Dataset records
※

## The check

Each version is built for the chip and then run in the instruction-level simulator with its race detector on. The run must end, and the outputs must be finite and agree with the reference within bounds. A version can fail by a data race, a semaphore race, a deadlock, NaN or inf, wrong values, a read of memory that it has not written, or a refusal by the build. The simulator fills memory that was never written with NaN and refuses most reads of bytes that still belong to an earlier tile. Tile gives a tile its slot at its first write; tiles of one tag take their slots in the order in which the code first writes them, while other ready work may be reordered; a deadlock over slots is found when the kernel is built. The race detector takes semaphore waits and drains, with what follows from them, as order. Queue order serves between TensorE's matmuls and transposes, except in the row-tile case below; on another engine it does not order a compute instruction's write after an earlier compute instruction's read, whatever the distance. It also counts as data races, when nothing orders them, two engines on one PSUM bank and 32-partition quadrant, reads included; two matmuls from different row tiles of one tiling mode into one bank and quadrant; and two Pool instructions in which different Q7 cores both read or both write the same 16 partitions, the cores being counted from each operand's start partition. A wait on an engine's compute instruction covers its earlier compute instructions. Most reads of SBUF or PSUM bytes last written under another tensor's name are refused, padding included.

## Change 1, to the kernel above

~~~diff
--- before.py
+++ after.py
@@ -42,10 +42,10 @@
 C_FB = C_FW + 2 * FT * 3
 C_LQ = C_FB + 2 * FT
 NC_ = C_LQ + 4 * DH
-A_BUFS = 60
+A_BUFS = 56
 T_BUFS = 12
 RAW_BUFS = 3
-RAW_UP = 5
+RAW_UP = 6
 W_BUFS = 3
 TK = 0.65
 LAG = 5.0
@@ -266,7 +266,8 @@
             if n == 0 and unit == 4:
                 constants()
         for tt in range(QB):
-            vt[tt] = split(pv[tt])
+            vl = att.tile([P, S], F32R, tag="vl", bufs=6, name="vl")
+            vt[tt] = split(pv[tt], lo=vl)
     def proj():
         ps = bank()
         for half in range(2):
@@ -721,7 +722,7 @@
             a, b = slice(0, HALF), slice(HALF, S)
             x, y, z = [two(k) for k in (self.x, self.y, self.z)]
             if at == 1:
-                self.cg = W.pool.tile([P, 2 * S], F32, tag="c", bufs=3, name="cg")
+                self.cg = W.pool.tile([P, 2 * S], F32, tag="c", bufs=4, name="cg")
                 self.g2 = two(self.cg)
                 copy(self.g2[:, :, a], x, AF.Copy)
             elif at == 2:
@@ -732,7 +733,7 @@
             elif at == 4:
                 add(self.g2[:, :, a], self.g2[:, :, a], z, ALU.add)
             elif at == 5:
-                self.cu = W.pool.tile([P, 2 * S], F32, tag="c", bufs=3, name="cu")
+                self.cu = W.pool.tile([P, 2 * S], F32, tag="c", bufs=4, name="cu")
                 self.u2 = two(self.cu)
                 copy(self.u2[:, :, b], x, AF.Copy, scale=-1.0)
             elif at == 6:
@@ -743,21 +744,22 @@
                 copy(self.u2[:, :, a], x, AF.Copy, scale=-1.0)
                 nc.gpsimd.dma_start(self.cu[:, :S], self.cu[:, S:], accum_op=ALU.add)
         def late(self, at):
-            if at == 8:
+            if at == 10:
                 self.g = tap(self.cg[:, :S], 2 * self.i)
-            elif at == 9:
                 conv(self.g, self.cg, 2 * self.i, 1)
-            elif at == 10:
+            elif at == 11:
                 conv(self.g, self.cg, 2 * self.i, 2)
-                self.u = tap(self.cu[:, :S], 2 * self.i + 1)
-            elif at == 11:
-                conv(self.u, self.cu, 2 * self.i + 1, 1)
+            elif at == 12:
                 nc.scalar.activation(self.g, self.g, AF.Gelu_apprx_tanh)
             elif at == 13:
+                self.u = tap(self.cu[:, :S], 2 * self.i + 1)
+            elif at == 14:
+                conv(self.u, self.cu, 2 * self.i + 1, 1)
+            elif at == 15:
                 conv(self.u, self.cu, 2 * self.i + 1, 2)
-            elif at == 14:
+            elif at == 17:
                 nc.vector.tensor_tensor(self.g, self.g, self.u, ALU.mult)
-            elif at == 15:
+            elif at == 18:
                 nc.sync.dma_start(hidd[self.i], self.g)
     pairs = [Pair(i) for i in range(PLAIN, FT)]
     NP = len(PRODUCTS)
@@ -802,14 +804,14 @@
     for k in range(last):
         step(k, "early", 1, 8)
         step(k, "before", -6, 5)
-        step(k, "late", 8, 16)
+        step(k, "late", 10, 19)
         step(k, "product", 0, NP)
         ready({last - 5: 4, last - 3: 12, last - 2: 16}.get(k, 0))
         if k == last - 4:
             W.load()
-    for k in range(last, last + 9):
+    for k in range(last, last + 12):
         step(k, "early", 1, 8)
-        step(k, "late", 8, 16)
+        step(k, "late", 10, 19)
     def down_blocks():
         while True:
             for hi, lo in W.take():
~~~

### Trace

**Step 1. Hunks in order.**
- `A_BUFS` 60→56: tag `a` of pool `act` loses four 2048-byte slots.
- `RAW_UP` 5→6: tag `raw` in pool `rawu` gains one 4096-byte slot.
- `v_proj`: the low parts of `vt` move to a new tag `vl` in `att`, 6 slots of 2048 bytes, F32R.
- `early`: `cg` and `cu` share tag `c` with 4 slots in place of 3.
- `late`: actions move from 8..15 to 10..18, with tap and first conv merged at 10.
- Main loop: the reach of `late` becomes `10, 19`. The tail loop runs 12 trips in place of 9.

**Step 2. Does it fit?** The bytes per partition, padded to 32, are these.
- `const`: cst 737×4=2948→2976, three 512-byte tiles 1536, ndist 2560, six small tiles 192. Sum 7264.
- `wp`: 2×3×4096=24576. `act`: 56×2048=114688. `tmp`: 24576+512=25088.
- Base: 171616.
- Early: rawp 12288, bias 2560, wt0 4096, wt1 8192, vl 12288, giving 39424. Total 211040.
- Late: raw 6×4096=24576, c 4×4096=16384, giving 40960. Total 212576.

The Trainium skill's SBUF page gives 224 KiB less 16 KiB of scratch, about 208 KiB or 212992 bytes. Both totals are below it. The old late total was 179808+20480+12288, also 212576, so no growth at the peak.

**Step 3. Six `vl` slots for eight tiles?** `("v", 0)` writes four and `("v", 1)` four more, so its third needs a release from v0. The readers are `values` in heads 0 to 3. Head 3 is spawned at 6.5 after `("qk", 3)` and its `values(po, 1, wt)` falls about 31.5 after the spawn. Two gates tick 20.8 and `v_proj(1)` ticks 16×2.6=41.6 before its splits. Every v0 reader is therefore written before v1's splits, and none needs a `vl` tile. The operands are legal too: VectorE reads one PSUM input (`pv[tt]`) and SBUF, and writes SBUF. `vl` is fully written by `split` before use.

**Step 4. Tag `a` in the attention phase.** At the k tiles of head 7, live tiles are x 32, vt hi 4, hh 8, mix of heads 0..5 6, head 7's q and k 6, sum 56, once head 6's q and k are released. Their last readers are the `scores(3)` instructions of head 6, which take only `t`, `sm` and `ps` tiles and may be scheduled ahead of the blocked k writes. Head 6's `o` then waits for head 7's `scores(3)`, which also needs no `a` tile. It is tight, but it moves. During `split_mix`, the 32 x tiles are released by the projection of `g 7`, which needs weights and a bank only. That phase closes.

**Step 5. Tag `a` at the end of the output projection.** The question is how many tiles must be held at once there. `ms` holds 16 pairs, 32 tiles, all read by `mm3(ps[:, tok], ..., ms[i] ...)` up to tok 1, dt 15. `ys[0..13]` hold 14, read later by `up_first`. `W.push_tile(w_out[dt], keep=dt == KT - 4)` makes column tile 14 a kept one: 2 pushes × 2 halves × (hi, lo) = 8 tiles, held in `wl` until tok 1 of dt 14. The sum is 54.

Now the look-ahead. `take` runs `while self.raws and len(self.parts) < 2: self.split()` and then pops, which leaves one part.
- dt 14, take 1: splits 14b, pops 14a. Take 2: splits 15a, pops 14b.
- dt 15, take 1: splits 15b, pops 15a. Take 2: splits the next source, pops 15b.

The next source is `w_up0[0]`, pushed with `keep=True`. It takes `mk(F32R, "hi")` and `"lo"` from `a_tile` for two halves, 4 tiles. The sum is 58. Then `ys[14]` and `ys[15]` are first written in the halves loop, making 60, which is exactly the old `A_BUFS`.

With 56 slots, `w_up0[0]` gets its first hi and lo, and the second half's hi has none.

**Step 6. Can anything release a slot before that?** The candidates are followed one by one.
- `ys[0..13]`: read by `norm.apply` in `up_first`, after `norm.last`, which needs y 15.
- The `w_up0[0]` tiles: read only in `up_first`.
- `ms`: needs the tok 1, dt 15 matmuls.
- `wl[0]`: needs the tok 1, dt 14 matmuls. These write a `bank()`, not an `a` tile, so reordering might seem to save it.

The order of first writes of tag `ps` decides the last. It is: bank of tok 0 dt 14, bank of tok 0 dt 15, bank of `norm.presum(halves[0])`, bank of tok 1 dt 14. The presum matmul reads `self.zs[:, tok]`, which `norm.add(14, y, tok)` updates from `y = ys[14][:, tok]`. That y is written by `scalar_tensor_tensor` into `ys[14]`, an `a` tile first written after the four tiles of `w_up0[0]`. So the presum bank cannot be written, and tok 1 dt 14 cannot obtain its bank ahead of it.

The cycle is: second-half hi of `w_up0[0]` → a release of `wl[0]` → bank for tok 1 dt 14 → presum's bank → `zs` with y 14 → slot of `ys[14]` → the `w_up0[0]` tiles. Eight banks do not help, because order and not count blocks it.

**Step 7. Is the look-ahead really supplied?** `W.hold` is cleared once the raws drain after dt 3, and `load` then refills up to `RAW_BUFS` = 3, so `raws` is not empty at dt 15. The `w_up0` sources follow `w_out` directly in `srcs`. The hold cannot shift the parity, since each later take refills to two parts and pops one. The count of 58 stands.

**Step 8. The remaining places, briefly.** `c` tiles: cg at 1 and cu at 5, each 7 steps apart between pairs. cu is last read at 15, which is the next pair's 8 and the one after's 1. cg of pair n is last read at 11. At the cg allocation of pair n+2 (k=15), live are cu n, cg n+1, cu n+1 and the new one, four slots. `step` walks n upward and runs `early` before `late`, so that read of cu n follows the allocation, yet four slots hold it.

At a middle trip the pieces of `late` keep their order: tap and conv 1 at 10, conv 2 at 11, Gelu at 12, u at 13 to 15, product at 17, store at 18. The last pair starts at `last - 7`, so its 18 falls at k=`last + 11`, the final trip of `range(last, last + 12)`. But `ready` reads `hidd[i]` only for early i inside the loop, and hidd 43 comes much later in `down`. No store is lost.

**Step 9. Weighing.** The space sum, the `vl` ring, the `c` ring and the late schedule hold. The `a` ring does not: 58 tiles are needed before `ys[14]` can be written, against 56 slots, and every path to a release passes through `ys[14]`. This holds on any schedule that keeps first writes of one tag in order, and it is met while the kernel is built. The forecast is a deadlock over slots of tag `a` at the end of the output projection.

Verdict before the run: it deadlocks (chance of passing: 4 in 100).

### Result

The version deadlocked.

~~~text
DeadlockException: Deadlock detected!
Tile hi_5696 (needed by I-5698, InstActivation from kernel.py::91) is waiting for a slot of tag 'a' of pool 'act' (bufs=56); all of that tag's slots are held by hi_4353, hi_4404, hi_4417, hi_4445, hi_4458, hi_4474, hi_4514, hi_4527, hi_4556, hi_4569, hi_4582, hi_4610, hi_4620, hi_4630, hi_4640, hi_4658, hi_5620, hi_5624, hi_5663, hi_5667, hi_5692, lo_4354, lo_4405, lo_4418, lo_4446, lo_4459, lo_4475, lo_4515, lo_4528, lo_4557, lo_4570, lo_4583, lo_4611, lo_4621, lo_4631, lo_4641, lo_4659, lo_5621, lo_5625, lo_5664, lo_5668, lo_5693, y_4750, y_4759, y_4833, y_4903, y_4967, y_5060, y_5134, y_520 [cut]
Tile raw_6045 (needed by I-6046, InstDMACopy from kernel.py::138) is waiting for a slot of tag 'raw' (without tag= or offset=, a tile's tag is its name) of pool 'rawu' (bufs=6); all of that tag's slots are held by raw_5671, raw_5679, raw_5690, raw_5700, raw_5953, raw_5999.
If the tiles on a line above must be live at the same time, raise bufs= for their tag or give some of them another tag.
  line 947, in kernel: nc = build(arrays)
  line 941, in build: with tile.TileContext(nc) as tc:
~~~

※

PROBLEM
Will you return exactly the lines above from the one with "-266,7 +266,8 @@" down to the one with "self.g2 = two(self.cg)", counting both as part of the range?

ANSWER FOR THE TASK
@@ -266,7 +266,8 @@
             if n == 0 and unit == 4:
                 constants()
         for tt in range(QB):
-            vt[tt] = split(pv[tt])
+            vl = att.tile([P, S], F32R, tag="vl", bufs=6, name="vl")
+            vt[tt] = split(pv[tt], lo=vl)
     def proj():
         ps = bank()
         for half in range(2):
@@ -721,7 +722,7 @@
             a, b = slice(0, HALF), slice(HALF, S)
             x, y, z = [two(k) for k in (self.x, self.y, self.z)]
             if at == 1:
-                self.cg = W.pool.tile([P, 2 * S], F32, tag="c", bufs=3, name="cg")
+                self.cg = W.pool.tile([P, 2 * S], F32, tag="c", bufs=4, name="cg")
                 self.g2 = two(self.cg)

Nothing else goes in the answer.